■ Directions for this task ■
From the entries below, gather every line containing the string "True".

------------

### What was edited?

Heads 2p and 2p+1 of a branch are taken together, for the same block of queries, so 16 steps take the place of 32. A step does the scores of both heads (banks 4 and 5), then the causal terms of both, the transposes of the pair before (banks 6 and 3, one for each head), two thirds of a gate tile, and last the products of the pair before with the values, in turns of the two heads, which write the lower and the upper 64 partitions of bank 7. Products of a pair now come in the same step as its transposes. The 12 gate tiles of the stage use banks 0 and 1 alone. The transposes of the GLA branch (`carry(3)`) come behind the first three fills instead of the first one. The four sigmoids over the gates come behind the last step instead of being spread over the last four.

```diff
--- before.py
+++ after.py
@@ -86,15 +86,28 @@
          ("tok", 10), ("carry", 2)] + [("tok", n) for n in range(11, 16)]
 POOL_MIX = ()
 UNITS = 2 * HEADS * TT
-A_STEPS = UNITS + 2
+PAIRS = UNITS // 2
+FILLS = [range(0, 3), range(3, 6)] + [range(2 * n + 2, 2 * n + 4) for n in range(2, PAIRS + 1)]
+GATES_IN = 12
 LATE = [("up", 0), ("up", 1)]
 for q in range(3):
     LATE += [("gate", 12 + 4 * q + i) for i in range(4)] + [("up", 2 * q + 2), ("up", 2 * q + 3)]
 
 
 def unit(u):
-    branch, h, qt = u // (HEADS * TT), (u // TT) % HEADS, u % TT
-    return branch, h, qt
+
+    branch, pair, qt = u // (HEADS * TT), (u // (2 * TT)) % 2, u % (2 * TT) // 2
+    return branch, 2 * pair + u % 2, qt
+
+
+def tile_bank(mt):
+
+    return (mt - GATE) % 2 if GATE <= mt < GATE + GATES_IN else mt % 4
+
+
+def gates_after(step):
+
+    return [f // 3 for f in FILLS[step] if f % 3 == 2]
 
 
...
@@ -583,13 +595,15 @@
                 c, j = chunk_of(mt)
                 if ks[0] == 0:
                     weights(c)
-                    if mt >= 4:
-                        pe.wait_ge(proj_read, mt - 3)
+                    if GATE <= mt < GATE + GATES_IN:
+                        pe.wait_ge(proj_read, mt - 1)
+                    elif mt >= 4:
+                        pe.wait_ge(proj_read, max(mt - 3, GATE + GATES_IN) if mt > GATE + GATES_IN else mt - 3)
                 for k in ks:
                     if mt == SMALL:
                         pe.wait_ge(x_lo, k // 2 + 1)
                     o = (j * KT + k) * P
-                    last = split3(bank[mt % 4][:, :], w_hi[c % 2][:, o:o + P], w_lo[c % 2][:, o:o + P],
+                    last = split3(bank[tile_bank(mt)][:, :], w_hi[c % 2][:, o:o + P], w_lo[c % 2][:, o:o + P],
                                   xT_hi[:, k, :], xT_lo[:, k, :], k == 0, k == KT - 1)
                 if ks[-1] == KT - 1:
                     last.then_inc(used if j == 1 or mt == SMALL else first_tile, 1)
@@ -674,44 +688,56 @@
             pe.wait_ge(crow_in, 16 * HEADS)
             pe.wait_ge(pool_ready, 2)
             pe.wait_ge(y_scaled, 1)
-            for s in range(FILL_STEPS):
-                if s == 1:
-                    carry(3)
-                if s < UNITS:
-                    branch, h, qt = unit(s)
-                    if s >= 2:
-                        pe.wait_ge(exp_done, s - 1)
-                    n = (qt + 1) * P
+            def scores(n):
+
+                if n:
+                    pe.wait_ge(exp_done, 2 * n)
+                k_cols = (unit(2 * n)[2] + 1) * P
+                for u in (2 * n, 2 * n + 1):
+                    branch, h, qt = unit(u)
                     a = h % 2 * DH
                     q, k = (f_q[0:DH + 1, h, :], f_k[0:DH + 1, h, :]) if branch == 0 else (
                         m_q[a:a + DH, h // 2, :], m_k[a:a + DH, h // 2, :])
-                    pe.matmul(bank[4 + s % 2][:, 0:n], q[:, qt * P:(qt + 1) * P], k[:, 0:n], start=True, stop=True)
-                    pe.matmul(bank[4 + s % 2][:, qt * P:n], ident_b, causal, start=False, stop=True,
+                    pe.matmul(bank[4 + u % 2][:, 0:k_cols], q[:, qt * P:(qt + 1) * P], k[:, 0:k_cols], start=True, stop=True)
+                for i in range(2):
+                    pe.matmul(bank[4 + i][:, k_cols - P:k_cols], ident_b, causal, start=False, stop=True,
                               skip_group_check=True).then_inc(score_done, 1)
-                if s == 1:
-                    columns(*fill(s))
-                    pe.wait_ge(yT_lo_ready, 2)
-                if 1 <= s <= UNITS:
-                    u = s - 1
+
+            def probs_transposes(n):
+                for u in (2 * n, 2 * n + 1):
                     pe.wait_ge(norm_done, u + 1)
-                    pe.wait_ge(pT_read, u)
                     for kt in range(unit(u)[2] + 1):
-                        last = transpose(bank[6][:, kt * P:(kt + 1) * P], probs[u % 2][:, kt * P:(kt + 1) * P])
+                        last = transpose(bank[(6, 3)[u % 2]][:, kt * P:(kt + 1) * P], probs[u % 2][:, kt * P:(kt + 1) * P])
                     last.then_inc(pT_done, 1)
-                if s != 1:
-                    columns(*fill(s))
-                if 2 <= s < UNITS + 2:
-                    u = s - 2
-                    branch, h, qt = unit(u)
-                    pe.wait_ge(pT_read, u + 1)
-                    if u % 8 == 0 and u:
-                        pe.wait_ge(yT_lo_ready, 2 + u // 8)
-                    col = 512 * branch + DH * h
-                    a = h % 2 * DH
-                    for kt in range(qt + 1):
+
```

------------

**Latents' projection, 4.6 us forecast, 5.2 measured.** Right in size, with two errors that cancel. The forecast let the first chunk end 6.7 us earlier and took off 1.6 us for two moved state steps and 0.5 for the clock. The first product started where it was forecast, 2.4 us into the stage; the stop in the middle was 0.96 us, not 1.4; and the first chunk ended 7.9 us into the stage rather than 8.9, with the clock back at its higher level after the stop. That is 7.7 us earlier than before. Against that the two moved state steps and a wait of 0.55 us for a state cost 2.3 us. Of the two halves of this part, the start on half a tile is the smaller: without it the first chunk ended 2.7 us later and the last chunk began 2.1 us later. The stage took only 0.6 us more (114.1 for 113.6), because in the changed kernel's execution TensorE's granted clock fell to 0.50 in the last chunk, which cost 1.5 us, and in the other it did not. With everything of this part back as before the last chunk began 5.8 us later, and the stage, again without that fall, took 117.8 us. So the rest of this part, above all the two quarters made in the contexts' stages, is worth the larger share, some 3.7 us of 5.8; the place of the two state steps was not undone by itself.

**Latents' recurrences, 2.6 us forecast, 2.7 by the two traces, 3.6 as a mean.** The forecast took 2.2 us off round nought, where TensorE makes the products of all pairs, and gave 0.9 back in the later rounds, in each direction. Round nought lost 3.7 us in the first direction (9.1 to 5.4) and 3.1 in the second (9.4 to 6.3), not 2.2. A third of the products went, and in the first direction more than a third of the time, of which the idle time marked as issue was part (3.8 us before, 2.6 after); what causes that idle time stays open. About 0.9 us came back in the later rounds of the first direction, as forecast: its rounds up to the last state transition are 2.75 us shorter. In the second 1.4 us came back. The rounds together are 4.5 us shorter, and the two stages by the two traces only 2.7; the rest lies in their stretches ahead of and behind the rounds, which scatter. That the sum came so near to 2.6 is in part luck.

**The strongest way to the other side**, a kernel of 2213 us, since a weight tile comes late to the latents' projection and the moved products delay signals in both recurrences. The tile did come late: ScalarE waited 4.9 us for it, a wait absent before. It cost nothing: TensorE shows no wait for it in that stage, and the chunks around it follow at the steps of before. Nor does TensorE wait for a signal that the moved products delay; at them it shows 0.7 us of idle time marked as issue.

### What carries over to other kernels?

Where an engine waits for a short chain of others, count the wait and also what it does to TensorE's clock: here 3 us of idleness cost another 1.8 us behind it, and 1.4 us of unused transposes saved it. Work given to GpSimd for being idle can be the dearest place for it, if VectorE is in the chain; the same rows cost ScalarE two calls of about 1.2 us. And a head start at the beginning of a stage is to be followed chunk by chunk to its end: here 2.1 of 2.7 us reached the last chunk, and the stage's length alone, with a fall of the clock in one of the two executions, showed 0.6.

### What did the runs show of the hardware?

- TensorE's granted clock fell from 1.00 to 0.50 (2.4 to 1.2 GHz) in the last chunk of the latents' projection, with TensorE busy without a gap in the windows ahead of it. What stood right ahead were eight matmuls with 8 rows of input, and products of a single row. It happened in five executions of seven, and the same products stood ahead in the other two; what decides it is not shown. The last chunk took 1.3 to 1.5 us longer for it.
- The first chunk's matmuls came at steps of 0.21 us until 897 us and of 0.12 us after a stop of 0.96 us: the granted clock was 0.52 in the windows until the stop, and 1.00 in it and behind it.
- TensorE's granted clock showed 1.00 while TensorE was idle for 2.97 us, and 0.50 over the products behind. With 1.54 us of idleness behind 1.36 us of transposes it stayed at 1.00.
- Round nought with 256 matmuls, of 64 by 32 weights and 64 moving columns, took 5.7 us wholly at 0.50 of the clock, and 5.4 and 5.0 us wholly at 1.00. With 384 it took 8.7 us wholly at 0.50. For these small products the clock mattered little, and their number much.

------------

■ Response to this task ■
-                    pe.matmul(bank[4 + s % 2][:, 0:n], q[:, qt * P:(qt + 1) * P], k[:, 0:n], start=True, stop=True)
-                    pe.matmul(bank[4 + s % 2][:, qt * P:n], ident_b, causal, start=False, stop=True,
+                    pe.matmul(bank[4 + u % 2][:, 0:k_cols], q[:, qt * P:(qt + 1) * P], k[:, 0:k_cols], start=True, stop=True)
+                    pe.matmul(bank[4 + i][:, k_cols - P:k_cols], ident_b, causal, start=False, stop=True,
                               skip_group_check=True).then_inc(score_done, 1)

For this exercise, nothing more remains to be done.